PROVIDED RECORDS:
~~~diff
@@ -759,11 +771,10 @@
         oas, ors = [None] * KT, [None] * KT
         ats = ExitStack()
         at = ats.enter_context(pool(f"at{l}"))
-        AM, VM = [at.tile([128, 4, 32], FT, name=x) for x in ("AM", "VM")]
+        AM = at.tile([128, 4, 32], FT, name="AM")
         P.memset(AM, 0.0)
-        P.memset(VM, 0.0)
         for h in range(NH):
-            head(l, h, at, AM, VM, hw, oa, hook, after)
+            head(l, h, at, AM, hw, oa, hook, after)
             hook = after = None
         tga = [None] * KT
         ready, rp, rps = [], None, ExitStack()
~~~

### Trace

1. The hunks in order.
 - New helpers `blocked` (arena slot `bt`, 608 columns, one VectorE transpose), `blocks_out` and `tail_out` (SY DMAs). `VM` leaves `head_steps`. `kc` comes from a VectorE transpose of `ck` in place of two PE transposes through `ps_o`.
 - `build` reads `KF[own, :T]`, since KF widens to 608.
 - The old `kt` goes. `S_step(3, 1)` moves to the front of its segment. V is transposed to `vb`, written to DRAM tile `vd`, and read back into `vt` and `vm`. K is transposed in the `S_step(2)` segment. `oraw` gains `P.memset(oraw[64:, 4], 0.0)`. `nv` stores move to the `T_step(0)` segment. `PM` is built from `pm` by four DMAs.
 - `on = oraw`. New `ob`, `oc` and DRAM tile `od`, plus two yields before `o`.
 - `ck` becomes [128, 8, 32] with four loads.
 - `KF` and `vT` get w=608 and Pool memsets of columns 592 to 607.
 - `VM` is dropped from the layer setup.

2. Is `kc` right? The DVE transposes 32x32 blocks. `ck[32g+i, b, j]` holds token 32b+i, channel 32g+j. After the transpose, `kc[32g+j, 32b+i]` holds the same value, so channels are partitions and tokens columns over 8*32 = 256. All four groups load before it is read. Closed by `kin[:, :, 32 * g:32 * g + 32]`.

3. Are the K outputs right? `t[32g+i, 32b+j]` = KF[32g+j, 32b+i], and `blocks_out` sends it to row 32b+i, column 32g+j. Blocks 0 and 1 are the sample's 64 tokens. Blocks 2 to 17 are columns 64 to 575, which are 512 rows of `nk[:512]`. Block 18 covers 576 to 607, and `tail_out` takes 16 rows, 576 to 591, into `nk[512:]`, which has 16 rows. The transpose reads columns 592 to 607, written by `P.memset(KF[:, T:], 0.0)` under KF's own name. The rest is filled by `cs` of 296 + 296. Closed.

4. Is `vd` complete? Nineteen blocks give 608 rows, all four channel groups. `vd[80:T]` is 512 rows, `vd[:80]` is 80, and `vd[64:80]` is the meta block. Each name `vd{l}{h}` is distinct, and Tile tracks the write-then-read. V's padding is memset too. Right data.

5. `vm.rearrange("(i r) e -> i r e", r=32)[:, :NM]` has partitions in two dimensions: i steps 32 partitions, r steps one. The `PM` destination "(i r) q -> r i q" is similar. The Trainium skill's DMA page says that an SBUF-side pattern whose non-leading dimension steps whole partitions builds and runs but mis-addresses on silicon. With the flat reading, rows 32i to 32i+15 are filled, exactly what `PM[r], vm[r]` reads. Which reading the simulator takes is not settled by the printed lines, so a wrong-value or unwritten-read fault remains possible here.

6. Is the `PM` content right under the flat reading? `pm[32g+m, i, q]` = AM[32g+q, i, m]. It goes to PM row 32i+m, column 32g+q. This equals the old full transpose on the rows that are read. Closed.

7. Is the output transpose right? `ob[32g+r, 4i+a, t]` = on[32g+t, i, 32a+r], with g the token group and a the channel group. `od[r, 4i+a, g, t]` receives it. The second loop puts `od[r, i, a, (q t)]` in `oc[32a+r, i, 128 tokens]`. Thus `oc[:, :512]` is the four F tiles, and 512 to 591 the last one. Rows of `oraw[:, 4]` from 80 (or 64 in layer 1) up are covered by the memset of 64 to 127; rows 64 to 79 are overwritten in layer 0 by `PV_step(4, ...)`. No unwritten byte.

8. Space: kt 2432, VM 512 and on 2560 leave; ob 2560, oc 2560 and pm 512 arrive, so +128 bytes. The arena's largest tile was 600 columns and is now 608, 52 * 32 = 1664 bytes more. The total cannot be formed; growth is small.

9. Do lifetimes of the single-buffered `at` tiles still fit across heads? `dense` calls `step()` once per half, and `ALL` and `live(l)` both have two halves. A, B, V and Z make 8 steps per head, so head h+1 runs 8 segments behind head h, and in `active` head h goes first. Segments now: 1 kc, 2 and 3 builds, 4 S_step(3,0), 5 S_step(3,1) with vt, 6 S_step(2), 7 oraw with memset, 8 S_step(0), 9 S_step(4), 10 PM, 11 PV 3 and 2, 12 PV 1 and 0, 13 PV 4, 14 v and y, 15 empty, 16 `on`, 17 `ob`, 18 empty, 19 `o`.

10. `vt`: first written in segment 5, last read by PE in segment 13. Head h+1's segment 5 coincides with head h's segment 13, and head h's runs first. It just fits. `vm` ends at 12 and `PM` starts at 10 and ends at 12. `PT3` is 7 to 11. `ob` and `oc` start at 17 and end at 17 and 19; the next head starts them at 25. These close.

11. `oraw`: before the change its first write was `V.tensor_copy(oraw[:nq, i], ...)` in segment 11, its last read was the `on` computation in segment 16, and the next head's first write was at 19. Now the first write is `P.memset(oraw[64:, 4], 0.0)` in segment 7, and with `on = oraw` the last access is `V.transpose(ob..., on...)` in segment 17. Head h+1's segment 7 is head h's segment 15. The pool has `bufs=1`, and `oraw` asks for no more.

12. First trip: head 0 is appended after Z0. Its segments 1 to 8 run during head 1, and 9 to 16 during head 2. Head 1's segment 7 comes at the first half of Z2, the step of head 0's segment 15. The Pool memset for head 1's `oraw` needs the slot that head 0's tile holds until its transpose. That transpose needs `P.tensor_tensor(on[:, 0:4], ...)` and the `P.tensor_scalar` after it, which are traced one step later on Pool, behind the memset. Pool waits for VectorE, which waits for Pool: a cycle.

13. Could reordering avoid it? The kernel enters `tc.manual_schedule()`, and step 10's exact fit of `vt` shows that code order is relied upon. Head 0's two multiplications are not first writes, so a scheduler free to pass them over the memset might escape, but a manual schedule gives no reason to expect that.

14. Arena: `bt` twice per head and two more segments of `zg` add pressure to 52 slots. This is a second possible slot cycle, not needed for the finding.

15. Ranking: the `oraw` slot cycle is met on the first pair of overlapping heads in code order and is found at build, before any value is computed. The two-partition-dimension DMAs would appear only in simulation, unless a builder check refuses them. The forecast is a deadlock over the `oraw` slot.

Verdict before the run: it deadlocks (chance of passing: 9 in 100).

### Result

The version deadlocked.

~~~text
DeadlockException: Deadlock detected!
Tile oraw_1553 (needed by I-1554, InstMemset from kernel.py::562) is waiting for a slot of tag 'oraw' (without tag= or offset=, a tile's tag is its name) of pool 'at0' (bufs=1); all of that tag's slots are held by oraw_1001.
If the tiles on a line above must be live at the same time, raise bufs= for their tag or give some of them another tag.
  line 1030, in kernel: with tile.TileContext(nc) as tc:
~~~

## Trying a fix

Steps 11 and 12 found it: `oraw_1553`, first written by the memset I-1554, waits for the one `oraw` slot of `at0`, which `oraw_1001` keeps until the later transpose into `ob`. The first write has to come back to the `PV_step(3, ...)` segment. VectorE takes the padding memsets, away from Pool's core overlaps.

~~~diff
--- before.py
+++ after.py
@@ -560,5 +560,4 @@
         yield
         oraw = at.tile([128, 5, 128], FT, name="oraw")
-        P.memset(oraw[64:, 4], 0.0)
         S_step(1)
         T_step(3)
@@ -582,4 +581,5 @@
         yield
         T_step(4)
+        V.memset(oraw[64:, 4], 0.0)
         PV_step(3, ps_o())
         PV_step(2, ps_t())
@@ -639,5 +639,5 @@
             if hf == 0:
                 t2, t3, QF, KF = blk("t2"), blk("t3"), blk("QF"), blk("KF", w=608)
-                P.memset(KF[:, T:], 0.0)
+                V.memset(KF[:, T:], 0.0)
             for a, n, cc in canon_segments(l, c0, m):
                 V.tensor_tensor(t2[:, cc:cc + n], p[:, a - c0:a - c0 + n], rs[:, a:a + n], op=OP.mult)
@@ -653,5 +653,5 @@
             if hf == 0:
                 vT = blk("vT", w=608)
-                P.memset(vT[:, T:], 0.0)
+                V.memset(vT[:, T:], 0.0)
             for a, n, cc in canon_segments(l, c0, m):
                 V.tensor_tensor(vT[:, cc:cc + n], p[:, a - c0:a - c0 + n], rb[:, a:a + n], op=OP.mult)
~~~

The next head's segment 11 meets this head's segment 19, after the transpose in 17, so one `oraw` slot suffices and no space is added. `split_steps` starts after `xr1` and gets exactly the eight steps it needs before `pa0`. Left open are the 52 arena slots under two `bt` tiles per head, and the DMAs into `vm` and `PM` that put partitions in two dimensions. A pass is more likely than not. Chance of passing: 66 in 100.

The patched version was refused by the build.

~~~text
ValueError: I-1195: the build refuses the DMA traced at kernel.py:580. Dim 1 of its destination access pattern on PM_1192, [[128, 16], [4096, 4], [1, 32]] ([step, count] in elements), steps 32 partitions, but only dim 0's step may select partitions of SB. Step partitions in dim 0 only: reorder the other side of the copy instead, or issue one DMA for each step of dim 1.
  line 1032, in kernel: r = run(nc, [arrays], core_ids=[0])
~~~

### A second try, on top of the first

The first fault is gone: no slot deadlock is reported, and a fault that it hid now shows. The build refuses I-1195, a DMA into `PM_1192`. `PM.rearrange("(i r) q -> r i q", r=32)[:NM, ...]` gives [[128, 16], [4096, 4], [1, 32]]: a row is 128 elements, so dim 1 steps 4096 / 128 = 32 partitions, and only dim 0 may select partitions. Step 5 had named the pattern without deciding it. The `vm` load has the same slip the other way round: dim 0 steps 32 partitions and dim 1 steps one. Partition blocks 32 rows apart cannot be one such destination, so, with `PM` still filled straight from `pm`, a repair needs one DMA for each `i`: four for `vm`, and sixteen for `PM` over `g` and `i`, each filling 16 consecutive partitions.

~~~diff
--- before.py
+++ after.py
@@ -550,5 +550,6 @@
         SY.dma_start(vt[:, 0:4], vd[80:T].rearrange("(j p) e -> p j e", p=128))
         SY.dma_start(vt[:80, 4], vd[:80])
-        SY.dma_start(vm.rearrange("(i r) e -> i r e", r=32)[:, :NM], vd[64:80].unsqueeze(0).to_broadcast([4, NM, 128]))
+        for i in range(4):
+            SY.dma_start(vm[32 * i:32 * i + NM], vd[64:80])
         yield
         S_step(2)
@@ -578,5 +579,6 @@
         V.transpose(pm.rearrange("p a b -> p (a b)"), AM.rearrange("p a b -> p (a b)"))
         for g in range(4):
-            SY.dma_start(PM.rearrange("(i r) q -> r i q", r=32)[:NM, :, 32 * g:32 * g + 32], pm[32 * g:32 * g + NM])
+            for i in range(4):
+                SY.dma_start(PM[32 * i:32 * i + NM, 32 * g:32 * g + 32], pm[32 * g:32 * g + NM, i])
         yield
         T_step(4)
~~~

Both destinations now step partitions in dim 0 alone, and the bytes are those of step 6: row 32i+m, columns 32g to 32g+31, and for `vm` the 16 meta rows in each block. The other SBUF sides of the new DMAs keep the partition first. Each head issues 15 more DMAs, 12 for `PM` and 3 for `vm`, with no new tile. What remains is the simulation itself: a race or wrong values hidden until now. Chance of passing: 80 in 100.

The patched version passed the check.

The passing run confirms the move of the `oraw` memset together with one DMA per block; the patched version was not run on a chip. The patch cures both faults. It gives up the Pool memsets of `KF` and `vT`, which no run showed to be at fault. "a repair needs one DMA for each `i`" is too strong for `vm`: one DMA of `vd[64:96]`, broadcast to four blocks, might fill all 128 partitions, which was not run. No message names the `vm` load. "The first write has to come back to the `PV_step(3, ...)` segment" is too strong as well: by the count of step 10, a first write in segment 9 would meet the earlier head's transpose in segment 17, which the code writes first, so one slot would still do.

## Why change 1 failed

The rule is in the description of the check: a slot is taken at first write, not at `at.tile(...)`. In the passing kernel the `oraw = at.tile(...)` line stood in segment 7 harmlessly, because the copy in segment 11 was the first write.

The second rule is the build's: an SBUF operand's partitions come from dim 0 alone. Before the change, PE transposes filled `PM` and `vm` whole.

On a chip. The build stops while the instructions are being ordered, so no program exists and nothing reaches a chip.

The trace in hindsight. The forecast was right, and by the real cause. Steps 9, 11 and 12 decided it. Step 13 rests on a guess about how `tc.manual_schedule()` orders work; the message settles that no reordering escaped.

TASK REQUIREMENTS:
In the entries above, one line contains "Verdict before the" and another contains "If the tiles". Reproduce exactly those two lines and the lines between them, nothing else.

FINISHED TASK:
Verdict before the run: it deadlocks (chance of passing: 9 in 100).

### Result

The version deadlocked.

~~~text
DeadlockException: Deadlock detected!
Tile oraw_1553 (needed by I-1554, InstMemset from kernel.py::562) is waiting for a slot of tag 'oraw' (without tag= or offset=, a tile's tag is its name) of pool 'at0' (bufs=1); all of that tag's slots are held by oraw_1001.
If the tiles on a line above must be live at the same time, raise bufs= for their tag or give some of them another tag.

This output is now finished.